» TASK REQUIREMENTS: Wherever "dtype" shows up in the records below, copy the whole line.

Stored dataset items
------------------------------------

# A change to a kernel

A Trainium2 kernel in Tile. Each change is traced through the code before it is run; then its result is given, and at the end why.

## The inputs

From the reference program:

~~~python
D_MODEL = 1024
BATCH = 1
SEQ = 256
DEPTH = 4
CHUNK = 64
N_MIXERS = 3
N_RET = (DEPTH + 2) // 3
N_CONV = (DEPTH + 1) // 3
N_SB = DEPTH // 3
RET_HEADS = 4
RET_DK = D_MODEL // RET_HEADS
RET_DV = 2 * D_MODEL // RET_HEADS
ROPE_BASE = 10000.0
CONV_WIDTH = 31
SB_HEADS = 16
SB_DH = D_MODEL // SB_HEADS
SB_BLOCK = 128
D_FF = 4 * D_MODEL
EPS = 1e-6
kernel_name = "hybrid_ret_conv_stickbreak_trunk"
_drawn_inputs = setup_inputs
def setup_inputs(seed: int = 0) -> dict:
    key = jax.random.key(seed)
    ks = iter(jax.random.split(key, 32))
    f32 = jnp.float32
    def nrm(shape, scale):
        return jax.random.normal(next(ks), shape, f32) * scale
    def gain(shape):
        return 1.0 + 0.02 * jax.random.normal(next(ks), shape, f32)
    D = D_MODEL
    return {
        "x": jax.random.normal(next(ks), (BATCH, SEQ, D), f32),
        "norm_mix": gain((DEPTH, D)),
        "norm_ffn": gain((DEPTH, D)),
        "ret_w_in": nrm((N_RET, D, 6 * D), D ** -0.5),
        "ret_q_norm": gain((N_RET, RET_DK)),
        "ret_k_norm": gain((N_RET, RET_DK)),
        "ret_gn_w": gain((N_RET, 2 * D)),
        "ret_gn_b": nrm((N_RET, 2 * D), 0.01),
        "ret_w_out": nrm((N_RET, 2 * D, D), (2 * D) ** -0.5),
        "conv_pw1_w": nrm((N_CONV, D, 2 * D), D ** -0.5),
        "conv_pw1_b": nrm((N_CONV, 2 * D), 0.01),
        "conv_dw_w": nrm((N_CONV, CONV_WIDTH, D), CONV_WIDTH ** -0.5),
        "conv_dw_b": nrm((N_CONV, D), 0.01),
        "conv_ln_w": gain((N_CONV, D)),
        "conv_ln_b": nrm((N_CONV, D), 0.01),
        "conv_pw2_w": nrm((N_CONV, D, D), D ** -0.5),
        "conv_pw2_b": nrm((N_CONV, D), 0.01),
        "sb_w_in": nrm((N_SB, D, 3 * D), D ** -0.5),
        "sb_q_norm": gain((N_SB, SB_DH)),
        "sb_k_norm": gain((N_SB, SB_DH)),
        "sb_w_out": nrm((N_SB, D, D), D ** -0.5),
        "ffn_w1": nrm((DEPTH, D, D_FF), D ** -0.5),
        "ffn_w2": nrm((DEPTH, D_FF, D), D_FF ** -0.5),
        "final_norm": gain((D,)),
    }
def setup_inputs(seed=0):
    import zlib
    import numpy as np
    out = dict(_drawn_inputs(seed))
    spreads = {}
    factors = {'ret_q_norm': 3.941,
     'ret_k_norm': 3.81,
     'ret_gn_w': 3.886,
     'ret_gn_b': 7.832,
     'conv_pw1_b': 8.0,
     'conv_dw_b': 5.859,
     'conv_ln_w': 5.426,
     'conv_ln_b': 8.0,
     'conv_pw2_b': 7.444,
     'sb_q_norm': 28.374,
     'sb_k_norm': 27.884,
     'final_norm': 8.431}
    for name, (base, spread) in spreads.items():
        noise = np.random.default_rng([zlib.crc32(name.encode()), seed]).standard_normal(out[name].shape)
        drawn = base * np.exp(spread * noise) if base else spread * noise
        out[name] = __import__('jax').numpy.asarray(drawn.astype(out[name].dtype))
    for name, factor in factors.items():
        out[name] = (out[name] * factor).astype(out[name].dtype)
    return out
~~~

------------------------------------

» EXERCISE ANSWER:
        out[name] = __import__('jax').numpy.asarray(drawn.astype(out[name].dtype))
        out[name] = (out[name] * factor).astype(out[name].dtype)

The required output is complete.